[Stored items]
────────────────
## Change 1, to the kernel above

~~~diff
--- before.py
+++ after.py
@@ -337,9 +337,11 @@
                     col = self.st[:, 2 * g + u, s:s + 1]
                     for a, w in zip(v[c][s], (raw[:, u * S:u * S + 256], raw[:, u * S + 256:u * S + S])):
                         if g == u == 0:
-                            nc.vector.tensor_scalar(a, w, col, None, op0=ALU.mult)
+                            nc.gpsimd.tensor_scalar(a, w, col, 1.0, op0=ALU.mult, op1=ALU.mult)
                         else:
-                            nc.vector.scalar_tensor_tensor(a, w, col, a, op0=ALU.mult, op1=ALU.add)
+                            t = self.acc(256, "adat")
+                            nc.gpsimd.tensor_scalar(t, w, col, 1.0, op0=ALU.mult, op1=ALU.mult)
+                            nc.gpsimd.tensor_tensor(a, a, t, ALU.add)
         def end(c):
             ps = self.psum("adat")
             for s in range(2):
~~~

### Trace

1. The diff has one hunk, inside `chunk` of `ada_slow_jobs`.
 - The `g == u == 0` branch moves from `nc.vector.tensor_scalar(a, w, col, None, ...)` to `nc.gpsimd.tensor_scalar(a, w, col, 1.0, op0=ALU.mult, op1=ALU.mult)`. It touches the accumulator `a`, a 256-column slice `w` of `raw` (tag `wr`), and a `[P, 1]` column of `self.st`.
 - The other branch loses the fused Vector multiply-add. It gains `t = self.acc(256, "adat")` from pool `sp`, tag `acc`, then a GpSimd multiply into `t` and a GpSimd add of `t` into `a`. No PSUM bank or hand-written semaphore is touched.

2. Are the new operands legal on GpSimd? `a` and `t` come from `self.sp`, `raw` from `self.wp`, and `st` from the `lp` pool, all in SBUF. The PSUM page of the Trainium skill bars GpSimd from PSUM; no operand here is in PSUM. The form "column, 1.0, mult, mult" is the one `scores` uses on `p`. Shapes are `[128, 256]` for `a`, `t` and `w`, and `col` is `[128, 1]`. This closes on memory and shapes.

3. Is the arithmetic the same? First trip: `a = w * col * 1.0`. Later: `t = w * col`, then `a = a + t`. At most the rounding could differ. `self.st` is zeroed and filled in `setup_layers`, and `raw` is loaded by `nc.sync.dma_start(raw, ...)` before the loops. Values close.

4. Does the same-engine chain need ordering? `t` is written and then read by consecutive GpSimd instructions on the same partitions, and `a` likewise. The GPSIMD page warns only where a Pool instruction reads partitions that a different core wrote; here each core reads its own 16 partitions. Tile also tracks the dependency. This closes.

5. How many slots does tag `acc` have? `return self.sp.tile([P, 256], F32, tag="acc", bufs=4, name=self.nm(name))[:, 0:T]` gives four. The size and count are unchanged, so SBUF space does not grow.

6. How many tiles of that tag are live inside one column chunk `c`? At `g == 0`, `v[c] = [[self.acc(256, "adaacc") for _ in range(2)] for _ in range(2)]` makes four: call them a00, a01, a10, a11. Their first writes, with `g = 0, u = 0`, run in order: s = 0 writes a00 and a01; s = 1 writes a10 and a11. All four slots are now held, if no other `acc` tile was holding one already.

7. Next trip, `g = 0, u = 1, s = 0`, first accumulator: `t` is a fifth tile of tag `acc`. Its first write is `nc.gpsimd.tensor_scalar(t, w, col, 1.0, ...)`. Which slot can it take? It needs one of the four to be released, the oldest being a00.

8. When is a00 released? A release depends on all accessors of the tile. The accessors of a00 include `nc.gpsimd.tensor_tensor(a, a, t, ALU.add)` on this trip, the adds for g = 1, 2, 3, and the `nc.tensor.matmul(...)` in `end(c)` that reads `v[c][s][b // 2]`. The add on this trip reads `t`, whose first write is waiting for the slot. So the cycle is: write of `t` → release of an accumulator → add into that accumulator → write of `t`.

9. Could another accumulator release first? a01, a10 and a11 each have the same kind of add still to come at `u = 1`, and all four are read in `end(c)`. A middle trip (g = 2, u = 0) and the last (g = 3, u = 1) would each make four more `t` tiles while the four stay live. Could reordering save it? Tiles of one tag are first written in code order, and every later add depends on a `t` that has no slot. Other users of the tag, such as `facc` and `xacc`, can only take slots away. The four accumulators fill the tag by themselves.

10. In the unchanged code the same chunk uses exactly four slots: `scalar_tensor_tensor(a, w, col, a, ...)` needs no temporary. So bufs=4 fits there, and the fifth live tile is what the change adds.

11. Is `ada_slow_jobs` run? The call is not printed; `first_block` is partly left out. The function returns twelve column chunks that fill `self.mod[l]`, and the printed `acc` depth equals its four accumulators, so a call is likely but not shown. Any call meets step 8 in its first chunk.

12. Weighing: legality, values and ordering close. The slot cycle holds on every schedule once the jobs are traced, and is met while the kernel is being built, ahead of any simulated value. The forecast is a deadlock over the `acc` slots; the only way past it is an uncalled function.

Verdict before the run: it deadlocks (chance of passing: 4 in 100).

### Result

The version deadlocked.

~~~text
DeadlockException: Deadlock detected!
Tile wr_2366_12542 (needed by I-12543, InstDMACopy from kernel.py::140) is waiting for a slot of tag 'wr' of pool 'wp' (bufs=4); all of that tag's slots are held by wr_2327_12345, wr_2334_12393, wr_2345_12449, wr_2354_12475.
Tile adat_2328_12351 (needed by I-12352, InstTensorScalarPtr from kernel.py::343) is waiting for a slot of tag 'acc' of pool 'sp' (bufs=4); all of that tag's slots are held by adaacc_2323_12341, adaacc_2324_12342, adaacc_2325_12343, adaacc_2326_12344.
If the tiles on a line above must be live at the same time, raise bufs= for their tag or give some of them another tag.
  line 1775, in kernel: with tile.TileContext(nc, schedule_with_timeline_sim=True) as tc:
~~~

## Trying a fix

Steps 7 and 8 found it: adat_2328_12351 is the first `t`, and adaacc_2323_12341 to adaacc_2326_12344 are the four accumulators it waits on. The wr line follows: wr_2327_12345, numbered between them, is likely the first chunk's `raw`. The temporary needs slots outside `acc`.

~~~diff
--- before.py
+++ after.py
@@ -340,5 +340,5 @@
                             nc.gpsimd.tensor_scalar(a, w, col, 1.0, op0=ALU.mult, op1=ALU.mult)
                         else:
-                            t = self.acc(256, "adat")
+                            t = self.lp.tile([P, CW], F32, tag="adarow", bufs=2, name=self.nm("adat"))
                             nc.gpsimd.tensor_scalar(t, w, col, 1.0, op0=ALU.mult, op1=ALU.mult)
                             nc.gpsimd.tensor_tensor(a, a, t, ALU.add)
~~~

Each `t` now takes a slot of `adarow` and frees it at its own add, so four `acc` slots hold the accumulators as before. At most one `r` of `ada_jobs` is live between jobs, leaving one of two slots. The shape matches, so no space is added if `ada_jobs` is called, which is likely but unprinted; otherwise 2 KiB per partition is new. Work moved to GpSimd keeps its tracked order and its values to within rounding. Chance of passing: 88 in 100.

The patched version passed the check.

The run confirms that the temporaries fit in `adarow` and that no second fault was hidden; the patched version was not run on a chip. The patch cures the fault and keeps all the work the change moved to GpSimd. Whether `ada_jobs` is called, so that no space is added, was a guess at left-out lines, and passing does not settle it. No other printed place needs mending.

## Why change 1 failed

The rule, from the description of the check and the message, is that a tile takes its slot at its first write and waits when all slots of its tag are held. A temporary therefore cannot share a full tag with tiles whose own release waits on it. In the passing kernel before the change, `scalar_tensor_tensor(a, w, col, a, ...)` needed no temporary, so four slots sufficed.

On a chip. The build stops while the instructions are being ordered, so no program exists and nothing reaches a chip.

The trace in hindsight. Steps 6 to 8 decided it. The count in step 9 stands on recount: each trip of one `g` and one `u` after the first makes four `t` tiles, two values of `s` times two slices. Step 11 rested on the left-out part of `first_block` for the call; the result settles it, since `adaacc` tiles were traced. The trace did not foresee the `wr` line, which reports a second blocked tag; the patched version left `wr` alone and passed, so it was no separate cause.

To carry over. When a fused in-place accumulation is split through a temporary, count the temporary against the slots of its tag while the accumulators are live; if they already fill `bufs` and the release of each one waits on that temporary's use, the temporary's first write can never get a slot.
────────────────
EXERCISE OBJECTIVE:
Write down again the exact lines running from the beginning of the data to the line containing "for a, w in", with both ends included.

OUTPUT OF THE EXERCISE:
## Change 1, to the kernel above

~~~diff
--- before.py
+++ after.py
@@ -337,9 +337,11 @@
                     col = self.st[:, 2 * g + u, s:s + 1]
                     for a, w in zip(v[c][s], (raw[:, u * S:u * S + 256], raw[:, u * S + 256:u * S + S])):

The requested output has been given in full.